(REQUIREMENT)
Count the lines in the entries that contain "items". Say the number and nothing more.

────────

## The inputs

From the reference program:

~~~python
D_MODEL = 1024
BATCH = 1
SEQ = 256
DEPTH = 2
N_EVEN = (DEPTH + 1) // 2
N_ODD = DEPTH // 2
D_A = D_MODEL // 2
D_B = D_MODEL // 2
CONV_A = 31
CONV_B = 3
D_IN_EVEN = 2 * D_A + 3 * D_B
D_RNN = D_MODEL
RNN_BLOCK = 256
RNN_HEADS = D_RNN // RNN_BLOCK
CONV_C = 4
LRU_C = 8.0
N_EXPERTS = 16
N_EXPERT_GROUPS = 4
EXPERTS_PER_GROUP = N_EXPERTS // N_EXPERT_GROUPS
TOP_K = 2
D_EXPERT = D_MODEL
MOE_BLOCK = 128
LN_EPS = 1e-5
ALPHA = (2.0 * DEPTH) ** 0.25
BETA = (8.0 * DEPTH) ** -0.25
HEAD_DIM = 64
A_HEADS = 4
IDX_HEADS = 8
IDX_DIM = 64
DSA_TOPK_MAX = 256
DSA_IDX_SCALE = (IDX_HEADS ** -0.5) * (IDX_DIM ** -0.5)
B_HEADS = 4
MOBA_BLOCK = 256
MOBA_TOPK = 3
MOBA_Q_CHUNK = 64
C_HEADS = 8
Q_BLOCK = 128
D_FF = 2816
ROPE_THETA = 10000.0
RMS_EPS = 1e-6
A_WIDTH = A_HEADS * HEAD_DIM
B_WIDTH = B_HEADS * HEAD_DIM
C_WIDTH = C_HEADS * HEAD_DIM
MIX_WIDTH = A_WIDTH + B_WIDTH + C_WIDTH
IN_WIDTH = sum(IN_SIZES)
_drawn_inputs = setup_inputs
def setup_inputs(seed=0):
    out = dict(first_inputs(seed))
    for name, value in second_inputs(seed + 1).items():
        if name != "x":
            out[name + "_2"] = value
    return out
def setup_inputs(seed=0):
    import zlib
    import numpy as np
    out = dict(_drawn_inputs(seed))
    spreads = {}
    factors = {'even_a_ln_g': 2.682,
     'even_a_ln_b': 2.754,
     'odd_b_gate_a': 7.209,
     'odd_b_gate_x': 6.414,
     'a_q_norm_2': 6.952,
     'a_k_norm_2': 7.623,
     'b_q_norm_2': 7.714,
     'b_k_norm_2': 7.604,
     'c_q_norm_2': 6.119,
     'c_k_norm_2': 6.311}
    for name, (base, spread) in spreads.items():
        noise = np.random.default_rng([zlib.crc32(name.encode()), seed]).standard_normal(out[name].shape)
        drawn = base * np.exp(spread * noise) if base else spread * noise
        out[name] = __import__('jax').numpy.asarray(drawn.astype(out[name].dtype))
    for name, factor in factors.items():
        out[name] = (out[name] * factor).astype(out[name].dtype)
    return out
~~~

────────

(OUTPUT OF THE EXERCISE)
3